- [Source material]:
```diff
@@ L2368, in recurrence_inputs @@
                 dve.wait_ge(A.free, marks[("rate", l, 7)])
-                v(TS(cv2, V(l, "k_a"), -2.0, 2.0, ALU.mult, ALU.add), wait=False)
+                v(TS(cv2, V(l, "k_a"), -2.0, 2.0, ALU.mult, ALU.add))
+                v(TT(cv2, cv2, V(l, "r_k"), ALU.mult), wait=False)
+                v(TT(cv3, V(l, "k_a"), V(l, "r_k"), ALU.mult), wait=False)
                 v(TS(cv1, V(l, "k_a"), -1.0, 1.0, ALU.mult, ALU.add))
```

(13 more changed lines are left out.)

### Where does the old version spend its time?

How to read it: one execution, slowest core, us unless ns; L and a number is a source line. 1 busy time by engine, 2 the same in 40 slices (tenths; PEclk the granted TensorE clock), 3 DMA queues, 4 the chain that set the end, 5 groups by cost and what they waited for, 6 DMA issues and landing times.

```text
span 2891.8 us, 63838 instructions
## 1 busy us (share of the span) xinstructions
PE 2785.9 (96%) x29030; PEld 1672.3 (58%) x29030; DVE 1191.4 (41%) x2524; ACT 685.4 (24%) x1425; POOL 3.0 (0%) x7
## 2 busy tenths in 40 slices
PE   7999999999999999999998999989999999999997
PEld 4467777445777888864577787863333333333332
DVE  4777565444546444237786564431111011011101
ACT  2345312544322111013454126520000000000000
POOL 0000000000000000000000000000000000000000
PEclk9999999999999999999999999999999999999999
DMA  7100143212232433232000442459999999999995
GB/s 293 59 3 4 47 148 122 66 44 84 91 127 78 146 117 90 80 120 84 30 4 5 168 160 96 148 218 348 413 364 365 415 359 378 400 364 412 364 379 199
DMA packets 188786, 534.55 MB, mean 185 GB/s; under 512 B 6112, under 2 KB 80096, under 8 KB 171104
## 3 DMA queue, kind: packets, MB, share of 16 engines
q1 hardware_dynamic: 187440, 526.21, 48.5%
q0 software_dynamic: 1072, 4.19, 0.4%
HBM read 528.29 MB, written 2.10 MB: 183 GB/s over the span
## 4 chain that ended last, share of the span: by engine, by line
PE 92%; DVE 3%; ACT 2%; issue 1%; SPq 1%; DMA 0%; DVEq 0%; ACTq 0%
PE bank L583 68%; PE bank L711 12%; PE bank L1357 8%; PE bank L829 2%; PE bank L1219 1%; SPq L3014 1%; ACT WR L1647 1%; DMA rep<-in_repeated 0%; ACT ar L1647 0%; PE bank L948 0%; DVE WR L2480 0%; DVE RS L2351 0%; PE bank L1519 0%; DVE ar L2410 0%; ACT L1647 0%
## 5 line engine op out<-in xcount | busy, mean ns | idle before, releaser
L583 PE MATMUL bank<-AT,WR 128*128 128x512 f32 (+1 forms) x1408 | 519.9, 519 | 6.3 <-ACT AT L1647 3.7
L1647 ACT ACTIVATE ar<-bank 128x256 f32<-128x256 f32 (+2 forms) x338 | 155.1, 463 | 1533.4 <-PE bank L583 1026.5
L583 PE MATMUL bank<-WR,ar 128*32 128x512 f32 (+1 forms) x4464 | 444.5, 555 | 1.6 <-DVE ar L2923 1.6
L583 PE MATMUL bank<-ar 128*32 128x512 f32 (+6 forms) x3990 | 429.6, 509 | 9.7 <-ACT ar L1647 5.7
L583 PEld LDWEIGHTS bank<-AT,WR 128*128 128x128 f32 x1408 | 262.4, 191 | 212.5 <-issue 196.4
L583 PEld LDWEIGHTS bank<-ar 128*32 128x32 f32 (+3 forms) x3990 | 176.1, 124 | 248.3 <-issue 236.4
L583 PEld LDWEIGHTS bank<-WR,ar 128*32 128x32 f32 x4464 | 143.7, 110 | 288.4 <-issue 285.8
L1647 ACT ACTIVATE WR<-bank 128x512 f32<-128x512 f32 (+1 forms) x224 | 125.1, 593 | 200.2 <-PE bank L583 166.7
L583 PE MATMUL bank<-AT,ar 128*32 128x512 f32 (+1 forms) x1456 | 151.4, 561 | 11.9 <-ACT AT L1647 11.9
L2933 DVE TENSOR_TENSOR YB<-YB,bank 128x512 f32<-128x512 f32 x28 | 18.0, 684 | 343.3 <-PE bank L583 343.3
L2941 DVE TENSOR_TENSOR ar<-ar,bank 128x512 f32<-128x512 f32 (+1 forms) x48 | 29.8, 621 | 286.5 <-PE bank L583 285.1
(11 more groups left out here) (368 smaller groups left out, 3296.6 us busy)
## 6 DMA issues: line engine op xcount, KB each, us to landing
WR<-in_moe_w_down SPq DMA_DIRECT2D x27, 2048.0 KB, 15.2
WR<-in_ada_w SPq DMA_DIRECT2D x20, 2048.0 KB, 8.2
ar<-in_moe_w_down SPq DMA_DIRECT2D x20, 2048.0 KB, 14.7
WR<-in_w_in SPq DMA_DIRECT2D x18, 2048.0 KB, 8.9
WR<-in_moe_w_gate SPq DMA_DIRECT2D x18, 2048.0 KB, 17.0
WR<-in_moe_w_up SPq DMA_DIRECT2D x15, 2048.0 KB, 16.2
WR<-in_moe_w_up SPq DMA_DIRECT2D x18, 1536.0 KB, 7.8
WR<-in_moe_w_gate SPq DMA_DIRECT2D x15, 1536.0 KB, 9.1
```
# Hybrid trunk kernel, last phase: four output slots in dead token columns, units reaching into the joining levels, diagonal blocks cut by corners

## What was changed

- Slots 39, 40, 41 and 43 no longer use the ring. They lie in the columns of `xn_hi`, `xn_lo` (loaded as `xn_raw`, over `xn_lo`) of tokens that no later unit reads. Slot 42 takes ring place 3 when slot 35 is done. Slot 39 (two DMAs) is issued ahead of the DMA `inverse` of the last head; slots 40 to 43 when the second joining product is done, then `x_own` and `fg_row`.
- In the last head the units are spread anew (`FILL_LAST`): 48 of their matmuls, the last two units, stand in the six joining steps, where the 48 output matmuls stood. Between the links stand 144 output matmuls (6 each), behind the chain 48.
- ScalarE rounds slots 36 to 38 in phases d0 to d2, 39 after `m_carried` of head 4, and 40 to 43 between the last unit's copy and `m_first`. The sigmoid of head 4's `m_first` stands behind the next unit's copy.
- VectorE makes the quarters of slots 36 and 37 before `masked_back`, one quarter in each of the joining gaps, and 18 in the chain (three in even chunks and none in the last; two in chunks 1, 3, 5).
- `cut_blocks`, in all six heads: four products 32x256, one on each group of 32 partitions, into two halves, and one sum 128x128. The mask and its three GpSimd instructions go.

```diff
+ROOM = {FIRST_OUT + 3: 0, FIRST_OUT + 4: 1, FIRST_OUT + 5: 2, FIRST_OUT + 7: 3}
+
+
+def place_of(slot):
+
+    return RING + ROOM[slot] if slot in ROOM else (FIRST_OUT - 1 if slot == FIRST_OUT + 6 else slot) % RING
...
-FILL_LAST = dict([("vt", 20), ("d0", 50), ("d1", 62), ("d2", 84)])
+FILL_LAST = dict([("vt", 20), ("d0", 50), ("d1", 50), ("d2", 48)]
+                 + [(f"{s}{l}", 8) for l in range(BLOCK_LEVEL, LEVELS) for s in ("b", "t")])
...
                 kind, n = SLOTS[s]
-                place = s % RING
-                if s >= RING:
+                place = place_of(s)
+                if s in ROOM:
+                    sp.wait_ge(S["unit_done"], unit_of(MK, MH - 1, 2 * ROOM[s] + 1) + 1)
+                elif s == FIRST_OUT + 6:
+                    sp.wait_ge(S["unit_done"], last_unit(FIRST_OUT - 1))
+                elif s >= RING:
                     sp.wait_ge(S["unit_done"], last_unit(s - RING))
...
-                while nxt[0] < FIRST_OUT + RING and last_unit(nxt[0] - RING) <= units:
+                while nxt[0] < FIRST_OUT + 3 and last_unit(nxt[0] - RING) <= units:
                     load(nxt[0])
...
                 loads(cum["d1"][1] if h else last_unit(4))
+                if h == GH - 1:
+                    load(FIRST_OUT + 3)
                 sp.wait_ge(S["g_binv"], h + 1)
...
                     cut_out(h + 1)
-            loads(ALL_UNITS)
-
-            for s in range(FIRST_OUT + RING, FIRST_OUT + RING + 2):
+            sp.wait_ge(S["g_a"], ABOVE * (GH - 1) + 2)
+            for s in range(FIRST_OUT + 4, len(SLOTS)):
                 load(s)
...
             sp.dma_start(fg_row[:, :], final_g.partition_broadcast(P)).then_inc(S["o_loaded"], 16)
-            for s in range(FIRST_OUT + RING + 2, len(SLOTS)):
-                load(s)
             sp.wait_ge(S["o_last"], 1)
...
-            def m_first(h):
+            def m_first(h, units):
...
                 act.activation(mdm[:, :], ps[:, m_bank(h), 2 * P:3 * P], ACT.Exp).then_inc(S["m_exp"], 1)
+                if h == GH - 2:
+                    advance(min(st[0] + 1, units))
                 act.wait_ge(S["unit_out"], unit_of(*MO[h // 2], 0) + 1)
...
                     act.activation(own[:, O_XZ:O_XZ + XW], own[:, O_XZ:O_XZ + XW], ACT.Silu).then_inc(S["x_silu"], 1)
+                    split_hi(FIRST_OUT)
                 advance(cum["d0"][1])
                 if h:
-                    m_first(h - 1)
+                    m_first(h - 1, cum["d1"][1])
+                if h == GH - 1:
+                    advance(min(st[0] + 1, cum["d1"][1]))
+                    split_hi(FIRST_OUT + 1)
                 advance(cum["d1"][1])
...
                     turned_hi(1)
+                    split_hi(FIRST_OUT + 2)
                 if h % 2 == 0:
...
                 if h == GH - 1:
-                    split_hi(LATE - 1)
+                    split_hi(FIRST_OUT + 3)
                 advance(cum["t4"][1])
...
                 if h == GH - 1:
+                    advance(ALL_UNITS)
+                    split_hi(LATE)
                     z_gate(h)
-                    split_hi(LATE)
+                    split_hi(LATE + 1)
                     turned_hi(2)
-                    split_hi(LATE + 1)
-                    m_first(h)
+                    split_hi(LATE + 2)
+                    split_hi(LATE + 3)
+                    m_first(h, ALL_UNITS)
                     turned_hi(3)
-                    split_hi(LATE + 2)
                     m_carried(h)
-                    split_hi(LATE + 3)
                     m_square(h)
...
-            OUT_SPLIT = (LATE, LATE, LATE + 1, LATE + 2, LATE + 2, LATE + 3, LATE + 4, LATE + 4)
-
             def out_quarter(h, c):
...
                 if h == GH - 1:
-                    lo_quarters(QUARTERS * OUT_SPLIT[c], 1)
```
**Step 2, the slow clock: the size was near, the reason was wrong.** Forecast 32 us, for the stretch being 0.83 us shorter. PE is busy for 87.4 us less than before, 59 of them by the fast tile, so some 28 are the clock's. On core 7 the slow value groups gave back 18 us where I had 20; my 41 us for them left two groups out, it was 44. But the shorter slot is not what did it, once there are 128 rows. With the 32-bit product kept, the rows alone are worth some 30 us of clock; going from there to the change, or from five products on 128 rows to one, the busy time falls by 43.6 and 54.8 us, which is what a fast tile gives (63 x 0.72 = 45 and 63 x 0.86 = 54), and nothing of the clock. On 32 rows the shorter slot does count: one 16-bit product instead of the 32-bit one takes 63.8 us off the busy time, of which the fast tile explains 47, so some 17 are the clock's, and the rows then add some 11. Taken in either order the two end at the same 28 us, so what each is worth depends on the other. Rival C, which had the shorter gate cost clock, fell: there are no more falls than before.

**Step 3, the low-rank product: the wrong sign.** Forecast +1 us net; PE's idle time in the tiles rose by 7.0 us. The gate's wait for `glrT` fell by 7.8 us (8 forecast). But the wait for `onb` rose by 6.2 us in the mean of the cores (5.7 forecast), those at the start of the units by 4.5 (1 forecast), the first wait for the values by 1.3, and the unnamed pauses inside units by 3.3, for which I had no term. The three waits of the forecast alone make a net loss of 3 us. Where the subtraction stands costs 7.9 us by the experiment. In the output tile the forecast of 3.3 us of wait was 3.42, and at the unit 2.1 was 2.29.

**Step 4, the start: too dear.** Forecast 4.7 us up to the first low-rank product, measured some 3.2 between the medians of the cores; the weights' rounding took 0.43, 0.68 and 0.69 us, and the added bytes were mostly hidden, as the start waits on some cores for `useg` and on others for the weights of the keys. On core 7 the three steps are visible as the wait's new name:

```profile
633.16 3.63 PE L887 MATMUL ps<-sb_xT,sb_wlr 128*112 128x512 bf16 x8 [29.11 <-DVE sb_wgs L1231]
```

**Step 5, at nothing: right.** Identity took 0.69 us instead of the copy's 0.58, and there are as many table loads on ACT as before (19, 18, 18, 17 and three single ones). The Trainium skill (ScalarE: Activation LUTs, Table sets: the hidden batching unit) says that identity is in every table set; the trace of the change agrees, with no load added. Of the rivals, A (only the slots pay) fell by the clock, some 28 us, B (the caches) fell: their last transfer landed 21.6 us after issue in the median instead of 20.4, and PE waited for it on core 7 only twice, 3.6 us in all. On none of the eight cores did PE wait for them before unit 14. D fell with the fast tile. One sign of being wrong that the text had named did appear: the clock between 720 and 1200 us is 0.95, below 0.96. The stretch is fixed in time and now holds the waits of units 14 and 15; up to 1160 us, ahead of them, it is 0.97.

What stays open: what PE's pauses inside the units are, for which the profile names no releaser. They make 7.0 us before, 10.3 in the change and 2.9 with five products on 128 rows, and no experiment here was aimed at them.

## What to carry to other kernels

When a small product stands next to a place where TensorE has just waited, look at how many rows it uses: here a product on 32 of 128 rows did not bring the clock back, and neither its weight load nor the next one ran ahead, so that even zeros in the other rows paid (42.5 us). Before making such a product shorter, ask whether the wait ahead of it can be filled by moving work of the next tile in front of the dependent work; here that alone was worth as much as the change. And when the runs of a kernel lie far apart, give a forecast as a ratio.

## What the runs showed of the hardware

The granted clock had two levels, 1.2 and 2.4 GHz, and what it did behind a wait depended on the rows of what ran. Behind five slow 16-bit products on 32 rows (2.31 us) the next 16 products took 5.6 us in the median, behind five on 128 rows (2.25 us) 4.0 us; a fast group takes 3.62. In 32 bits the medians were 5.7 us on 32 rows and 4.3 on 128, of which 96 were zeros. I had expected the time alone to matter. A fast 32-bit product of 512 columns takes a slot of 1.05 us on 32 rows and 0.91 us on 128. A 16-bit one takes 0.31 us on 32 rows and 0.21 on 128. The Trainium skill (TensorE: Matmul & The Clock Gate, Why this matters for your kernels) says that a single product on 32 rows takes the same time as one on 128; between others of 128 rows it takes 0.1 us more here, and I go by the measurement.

- [Work to complete]:
Count how many lines in the listing contain the string "ROOM". Only that number should be given.

- [Solution below]:
4